EXERCISE REQUIREMENTS | Your task is to find every line in the records that holds the string "semaphores" and copy it.

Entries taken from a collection
┌──

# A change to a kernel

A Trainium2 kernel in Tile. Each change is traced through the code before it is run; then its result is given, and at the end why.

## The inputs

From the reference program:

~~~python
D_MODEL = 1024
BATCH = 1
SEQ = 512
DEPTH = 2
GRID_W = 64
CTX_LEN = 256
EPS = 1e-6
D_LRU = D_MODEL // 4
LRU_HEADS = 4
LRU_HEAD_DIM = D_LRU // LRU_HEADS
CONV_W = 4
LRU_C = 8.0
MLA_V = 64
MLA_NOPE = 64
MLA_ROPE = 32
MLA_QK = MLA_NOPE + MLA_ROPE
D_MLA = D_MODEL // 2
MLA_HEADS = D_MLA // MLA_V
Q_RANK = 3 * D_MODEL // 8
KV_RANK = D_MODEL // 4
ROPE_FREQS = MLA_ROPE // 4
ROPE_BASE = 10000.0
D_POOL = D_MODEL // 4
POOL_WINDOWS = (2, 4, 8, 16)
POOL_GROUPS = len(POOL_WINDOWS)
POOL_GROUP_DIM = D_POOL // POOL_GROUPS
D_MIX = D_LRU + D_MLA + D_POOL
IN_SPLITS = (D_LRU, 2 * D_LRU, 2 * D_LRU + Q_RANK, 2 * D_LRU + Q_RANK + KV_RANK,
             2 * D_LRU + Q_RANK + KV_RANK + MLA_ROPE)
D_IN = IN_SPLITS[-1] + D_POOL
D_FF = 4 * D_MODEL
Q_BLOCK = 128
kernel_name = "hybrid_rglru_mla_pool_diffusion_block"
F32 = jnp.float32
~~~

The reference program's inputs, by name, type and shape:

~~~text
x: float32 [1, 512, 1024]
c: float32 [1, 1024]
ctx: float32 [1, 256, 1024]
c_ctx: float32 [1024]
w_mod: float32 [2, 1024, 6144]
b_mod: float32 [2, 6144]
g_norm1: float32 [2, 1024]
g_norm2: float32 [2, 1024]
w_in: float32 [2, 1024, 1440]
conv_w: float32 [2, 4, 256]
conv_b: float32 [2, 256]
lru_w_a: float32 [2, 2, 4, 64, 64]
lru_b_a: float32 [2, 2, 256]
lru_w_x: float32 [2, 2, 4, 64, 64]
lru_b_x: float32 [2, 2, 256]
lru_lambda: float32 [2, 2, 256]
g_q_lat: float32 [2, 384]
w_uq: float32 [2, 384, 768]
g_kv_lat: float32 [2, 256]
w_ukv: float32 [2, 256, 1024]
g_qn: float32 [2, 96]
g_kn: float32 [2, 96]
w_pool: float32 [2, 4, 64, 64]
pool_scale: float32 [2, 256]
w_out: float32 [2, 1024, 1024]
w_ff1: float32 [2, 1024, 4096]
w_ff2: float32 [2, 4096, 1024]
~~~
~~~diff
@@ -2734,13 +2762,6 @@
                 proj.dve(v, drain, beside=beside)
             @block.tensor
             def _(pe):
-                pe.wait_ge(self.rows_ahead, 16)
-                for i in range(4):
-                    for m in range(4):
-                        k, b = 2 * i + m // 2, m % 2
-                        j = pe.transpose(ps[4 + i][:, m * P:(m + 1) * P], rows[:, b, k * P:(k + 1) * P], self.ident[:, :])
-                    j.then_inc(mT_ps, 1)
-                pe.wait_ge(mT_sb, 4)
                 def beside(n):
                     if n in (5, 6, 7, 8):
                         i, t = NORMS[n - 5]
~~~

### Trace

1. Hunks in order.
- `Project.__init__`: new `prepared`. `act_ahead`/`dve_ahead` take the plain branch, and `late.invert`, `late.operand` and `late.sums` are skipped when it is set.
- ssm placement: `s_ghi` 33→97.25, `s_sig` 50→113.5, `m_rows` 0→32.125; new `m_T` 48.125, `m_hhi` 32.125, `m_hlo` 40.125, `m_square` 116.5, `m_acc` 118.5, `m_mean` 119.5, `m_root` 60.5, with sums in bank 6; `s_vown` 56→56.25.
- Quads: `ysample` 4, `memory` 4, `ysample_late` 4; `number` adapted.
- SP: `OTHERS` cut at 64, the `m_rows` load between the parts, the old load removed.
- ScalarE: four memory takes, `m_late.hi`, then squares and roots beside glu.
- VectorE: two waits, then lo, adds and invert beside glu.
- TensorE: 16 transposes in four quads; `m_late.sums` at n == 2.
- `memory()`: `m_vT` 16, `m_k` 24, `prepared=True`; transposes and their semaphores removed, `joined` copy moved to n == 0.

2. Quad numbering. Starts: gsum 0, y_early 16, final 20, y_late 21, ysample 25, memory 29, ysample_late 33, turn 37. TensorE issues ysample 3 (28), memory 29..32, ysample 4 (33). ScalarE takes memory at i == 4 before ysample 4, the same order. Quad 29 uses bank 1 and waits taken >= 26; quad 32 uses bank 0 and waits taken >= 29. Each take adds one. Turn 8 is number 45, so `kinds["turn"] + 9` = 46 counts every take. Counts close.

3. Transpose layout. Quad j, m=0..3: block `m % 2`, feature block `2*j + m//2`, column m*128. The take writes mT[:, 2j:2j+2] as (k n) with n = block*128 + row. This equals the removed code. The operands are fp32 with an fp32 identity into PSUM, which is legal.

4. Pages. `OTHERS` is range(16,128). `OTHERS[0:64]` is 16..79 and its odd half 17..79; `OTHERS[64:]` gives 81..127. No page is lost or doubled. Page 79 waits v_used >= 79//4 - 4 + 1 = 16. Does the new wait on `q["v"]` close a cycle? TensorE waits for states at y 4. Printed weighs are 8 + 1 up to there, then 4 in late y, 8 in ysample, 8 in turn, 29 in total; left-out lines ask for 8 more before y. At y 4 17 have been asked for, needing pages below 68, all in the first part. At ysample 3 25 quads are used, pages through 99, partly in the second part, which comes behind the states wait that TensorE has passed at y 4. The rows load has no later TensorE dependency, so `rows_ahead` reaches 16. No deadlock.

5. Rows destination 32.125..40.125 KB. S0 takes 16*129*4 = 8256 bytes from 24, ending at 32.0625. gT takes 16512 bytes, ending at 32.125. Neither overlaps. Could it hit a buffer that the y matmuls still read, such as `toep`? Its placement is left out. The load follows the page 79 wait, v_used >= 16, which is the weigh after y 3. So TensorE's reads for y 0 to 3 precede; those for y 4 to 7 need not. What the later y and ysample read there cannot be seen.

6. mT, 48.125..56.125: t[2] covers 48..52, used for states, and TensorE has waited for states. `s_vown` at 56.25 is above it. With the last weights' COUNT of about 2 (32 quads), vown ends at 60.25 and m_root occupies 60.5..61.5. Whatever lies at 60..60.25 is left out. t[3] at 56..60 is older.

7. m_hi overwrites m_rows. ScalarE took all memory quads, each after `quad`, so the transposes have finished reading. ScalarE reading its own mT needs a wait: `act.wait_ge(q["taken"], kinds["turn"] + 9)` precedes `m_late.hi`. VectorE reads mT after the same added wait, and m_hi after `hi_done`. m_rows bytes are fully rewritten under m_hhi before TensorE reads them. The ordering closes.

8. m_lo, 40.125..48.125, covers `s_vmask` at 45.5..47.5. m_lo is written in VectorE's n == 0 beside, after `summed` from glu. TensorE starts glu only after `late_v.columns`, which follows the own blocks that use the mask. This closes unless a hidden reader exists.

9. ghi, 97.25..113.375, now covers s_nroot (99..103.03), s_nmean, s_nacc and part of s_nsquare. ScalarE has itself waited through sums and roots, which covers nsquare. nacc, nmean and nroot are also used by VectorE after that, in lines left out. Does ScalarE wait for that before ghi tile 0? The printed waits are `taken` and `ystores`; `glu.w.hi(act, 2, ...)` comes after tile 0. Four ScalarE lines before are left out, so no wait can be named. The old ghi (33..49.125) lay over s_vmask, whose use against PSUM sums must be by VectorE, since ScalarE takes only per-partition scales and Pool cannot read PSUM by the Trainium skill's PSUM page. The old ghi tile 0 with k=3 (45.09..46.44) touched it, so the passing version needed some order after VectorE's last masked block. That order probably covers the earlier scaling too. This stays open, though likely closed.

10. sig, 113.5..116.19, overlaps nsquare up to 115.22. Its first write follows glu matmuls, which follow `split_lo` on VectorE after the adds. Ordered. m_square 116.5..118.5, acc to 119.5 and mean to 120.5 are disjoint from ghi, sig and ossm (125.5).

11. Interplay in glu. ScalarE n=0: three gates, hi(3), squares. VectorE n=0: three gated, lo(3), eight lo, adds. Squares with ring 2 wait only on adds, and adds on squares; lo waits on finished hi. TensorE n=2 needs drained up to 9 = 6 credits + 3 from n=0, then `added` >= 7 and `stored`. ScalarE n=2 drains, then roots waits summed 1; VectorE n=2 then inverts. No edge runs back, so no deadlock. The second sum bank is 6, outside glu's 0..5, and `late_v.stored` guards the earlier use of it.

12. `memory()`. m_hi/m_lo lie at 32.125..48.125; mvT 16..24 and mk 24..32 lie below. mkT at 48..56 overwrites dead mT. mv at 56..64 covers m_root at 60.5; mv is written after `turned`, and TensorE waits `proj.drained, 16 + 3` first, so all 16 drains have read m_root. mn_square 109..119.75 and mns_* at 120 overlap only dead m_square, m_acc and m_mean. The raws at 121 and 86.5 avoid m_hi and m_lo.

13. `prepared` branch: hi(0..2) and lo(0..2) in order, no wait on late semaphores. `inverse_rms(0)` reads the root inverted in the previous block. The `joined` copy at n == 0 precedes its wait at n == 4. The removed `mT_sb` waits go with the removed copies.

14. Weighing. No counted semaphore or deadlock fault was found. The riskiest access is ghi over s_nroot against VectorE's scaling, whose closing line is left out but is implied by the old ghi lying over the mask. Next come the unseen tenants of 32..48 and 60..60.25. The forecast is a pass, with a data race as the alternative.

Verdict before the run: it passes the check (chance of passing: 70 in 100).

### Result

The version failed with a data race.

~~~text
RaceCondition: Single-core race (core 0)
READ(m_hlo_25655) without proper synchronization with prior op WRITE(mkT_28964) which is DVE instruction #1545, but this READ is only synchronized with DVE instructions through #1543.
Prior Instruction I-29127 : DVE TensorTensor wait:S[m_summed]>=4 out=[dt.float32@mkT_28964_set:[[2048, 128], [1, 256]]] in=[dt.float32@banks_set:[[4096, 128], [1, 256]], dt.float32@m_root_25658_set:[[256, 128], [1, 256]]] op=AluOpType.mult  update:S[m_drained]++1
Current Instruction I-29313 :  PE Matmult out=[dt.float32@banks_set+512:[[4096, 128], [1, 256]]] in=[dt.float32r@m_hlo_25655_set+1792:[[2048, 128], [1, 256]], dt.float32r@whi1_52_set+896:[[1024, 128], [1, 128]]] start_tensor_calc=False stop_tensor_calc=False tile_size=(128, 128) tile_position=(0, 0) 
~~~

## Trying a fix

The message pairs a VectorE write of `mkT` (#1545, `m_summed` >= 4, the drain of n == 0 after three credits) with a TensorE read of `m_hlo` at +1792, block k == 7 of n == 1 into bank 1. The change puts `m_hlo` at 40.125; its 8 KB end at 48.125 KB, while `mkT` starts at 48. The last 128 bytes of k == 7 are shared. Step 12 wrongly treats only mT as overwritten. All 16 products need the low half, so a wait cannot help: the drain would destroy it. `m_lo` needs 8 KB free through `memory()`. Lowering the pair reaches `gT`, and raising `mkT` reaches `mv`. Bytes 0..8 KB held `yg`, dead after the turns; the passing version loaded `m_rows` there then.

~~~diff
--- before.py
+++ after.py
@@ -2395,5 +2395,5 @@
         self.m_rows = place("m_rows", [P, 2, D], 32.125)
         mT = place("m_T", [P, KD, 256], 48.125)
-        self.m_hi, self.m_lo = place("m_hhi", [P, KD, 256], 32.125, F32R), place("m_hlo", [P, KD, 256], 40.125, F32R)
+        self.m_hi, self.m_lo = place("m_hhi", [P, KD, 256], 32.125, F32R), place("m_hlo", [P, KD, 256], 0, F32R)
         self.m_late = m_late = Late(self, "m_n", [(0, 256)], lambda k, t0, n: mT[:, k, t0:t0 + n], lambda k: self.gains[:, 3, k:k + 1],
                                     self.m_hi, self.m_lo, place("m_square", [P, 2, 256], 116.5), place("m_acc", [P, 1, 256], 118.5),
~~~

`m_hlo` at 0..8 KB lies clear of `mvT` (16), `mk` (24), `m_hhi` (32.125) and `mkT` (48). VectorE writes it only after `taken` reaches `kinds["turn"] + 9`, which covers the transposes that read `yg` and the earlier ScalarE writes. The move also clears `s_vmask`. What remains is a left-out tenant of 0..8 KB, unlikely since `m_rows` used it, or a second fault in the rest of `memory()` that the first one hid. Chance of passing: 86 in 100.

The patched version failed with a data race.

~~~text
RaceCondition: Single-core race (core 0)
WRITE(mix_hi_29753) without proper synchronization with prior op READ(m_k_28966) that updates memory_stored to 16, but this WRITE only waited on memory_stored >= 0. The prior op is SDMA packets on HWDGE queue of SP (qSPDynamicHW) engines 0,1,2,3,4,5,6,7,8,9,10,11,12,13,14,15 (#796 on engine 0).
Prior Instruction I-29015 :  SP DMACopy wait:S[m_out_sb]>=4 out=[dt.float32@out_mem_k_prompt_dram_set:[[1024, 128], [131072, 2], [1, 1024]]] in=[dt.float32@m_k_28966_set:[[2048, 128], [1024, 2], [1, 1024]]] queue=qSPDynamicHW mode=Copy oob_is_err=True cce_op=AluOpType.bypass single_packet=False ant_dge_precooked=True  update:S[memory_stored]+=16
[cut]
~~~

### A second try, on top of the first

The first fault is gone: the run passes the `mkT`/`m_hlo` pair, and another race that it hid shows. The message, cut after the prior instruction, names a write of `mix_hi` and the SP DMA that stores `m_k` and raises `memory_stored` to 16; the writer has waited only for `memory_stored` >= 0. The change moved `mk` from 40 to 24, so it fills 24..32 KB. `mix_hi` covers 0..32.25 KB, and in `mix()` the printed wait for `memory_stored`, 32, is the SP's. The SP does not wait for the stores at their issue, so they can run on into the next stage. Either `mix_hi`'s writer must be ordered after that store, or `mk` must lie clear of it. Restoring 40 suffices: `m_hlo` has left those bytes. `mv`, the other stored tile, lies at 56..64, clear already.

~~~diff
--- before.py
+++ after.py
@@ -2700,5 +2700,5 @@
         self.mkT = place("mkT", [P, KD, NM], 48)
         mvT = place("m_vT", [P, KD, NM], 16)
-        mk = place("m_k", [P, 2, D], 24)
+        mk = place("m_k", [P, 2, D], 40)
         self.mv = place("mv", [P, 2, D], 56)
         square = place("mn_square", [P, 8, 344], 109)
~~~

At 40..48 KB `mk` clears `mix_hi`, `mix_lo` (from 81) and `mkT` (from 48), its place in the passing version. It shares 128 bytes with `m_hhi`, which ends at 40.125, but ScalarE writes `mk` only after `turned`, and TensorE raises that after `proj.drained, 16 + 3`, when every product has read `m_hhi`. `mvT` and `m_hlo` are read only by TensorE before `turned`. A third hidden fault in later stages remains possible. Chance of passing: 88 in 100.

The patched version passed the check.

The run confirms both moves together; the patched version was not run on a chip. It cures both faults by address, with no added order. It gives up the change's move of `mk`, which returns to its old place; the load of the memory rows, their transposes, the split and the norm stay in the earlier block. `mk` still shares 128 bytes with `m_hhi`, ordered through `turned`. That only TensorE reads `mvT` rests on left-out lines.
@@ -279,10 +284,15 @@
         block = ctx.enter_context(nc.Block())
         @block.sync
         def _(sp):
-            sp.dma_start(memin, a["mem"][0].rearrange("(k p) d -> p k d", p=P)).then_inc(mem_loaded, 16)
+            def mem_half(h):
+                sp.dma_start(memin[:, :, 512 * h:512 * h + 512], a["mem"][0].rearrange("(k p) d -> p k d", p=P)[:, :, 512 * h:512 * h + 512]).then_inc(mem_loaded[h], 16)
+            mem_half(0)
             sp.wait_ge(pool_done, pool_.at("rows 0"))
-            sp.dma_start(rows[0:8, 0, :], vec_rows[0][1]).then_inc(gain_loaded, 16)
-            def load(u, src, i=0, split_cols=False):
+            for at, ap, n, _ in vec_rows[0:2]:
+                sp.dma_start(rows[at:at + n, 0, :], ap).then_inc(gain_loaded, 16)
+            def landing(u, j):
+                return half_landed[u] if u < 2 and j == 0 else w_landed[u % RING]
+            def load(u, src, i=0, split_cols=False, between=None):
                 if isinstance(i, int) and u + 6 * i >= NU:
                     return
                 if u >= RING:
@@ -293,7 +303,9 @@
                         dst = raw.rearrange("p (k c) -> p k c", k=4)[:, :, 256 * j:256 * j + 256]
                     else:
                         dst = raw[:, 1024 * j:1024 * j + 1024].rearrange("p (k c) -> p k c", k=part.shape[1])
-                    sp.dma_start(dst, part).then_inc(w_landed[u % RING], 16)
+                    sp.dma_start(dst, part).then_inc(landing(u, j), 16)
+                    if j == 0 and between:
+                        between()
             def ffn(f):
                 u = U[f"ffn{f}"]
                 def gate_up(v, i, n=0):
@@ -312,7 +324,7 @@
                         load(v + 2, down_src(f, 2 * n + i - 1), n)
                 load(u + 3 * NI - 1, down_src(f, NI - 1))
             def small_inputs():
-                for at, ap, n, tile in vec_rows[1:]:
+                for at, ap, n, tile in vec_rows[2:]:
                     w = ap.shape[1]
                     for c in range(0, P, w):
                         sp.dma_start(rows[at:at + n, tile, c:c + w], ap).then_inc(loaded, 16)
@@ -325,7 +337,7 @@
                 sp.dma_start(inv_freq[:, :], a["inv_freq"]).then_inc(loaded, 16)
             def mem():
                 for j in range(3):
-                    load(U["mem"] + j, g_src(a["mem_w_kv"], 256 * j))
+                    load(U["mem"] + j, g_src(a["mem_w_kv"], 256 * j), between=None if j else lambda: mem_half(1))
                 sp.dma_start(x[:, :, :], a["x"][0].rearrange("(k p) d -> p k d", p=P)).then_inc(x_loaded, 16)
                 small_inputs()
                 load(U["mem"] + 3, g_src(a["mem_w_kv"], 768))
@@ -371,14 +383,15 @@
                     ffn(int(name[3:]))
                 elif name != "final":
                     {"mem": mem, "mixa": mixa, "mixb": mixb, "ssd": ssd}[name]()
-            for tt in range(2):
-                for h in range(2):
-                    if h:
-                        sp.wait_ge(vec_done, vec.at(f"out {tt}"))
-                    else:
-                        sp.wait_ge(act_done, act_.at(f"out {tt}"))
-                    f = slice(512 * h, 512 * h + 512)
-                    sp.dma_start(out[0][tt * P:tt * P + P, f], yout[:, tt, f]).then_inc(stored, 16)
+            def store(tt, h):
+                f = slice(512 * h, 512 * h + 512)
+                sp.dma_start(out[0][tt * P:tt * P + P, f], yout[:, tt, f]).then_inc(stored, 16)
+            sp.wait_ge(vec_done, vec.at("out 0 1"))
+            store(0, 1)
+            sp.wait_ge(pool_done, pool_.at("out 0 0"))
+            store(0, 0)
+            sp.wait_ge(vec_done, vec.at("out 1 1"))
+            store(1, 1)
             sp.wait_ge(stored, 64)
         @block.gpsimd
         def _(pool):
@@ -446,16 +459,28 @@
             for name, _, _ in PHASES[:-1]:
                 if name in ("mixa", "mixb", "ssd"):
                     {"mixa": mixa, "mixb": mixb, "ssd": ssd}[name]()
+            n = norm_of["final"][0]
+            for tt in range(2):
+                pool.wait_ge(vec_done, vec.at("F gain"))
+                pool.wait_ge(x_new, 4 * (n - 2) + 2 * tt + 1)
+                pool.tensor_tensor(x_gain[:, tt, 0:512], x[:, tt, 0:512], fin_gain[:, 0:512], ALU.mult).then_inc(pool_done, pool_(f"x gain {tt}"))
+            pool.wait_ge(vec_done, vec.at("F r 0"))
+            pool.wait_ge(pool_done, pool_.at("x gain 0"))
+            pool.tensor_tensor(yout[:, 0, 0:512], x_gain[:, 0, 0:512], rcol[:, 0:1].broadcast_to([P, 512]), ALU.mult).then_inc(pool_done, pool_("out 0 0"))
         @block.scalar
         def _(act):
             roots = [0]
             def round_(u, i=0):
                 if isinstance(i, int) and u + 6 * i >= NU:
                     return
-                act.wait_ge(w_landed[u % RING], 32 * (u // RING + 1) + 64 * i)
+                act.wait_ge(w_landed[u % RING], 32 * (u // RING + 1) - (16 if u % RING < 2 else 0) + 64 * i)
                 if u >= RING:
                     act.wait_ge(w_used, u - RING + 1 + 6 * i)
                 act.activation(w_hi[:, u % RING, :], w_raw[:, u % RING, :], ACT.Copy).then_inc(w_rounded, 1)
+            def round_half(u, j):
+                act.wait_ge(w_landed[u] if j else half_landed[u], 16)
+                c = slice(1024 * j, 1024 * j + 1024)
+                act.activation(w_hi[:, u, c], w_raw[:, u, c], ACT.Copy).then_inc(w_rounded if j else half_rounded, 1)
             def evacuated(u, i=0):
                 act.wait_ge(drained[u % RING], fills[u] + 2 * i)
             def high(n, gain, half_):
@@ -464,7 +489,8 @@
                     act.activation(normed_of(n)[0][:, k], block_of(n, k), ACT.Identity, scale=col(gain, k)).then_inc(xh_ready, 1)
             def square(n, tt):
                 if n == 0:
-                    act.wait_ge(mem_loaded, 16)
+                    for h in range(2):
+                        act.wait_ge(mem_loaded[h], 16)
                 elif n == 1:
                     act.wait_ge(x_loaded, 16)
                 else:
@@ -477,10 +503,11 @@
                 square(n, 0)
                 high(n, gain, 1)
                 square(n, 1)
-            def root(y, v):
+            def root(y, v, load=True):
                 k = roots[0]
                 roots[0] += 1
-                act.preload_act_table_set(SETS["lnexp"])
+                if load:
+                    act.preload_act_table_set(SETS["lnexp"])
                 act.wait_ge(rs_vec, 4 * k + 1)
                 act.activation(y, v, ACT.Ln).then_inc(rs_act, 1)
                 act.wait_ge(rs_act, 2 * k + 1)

└──

COMPLETED TASK |
- `memory()`: `m_vT` 16, `m_k` 24, `prepared=True`; transposes and their semaphores removed, `joined` copy moved to n == 0.
13. `prepared` branch: hi(0..2) and lo(0..2) in order, no wait on late semaphores. `inverse_rms(0)` reads the root inverted in the previous block. The `joined` copy at n == 0 precedes its wait at n == 4. The removed `mT_sb` waits go with the removed copies.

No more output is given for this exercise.